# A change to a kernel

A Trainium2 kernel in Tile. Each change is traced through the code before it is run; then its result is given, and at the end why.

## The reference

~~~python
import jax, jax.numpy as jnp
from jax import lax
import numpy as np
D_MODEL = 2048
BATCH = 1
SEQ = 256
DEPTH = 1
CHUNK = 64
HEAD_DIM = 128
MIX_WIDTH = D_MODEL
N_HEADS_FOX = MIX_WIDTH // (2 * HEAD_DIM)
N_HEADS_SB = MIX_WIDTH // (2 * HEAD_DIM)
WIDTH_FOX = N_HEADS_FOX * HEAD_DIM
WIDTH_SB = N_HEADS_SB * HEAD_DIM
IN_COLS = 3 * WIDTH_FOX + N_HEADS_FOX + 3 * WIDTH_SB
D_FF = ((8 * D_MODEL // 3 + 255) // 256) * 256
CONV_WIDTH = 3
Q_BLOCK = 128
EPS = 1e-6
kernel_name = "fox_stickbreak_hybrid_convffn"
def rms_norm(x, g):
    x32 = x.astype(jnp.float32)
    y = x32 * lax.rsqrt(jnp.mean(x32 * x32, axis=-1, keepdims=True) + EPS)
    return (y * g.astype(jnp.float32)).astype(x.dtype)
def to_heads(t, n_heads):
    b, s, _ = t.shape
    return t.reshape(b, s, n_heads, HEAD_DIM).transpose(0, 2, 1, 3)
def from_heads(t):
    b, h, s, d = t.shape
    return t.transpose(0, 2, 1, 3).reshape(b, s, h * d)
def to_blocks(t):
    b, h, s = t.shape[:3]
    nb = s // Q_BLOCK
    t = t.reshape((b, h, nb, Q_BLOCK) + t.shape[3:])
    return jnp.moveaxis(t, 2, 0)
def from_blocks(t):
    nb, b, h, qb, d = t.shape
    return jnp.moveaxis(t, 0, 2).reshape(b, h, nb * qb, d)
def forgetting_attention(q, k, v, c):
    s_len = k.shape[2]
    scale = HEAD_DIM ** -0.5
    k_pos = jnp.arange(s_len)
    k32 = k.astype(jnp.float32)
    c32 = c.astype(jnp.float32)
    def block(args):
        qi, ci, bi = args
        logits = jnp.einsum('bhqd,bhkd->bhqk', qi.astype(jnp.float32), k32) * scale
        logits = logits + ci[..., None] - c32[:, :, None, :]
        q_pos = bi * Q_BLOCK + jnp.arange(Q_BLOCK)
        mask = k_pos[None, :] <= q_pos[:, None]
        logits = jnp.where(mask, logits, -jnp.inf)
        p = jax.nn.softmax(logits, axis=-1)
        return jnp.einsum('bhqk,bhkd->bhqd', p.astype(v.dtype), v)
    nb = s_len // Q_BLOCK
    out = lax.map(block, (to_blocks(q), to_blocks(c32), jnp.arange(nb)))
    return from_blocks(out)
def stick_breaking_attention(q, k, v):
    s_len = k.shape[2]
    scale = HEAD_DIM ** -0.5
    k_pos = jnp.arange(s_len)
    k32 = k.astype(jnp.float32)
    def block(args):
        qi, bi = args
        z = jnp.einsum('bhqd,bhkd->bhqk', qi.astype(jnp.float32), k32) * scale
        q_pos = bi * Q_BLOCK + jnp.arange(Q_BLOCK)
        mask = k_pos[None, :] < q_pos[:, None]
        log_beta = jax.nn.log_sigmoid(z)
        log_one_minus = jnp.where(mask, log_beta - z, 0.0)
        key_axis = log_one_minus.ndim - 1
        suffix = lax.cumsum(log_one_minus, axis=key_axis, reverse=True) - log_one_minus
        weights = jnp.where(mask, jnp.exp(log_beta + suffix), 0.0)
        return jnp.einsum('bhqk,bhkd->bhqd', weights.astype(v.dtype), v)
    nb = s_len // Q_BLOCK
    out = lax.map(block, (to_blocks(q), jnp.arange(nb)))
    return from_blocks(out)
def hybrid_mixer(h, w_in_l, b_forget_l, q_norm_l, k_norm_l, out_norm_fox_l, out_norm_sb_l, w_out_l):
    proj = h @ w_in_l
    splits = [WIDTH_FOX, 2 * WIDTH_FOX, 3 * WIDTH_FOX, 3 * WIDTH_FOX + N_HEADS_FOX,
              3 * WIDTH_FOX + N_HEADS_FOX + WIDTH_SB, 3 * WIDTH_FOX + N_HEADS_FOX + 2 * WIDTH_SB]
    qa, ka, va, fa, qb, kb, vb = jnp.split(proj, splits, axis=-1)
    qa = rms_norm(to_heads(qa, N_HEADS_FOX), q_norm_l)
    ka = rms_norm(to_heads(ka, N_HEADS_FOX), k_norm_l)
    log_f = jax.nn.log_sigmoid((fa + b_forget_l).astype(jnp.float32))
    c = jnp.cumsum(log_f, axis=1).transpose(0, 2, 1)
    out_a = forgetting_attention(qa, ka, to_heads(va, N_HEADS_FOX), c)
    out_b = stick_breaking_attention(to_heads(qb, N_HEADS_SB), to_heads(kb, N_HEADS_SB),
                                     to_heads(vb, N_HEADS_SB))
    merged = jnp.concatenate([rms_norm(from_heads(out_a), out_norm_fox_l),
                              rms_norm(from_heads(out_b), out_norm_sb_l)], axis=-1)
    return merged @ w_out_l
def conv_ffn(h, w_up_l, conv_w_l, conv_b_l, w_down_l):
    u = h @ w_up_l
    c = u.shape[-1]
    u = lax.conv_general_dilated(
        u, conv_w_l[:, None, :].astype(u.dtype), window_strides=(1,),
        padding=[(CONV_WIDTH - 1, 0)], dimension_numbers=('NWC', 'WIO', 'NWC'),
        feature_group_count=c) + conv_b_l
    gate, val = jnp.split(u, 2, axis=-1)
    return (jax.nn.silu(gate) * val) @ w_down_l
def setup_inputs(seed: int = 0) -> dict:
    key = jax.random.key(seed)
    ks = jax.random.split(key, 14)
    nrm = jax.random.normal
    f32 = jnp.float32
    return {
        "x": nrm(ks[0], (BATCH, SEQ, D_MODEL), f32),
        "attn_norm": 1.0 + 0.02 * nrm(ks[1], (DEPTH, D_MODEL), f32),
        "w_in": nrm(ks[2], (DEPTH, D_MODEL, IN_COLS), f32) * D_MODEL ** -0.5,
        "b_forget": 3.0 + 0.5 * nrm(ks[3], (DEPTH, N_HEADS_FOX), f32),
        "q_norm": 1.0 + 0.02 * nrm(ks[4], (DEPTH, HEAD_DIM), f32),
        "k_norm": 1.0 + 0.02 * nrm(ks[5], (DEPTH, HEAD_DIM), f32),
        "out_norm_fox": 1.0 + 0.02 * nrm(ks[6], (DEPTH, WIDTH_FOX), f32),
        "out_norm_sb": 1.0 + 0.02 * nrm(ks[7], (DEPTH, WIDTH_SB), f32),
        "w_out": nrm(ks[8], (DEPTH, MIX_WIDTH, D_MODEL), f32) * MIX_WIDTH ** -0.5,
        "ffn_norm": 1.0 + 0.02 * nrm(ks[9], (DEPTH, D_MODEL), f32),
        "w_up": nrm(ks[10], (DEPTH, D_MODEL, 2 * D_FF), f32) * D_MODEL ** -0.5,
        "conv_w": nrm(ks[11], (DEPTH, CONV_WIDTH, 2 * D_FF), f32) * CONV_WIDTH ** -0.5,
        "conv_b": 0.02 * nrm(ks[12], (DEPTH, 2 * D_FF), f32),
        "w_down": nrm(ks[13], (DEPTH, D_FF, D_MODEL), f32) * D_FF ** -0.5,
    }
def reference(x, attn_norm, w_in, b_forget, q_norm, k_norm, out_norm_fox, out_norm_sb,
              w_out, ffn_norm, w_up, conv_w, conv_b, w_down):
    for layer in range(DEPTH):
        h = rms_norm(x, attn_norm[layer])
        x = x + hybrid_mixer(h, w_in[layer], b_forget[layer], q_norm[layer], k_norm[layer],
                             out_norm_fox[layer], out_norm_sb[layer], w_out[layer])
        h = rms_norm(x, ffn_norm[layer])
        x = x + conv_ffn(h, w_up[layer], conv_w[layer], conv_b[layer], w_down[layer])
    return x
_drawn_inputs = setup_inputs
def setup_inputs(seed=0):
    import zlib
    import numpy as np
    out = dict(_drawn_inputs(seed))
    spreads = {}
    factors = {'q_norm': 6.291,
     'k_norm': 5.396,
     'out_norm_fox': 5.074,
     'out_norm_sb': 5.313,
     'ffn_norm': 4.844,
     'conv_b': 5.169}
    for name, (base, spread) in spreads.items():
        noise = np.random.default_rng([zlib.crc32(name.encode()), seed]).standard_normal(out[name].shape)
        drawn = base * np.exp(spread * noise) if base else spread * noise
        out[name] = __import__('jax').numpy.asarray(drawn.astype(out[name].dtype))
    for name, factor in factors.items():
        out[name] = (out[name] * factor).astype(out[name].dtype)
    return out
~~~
====================
▸ **GOAL OF THE EXERCISE**
Reproduce exactly the lines from the beginning of the entries above up to and including the line that contains "b, s, _ = t.shape".

▸ **WRITTEN ANSWER**
# A change to a kernel

A Trainium2 kernel in Tile. Each change is traced through the code before it is run; then its result is given, and at the end why.

## The reference

~~~python
import jax, jax.numpy as jnp
from jax import lax
import numpy as np
D_MODEL = 2048
BATCH = 1
SEQ = 256
DEPTH = 1
CHUNK = 64
HEAD_DIM = 128
MIX_WIDTH = D_MODEL
N_HEADS_FOX = MIX_WIDTH // (2 * HEAD_DIM)
N_HEADS_SB = MIX_WIDTH // (2 * HEAD_DIM)
WIDTH_FOX = N_HEADS_FOX * HEAD_DIM
WIDTH_SB = N_HEADS_SB * HEAD_DIM
IN_COLS = 3 * WIDTH_FOX + N_HEADS_FOX + 3 * WIDTH_SB
D_FF = ((8 * D_MODEL // 3 + 255) // 256) * 256
CONV_WIDTH = 3
Q_BLOCK = 128
EPS = 1e-6
kernel_name = "fox_stickbreak_hybrid_convffn"
def rms_norm(x, g):
    x32 = x.astype(jnp.float32)
    y = x32 * lax.rsqrt(jnp.mean(x32 * x32, axis=-1, keepdims=True) + EPS)
    return (y * g.astype(jnp.float32)).astype(x.dtype)
def to_heads(t, n_heads):
    b, s, _ = t.shape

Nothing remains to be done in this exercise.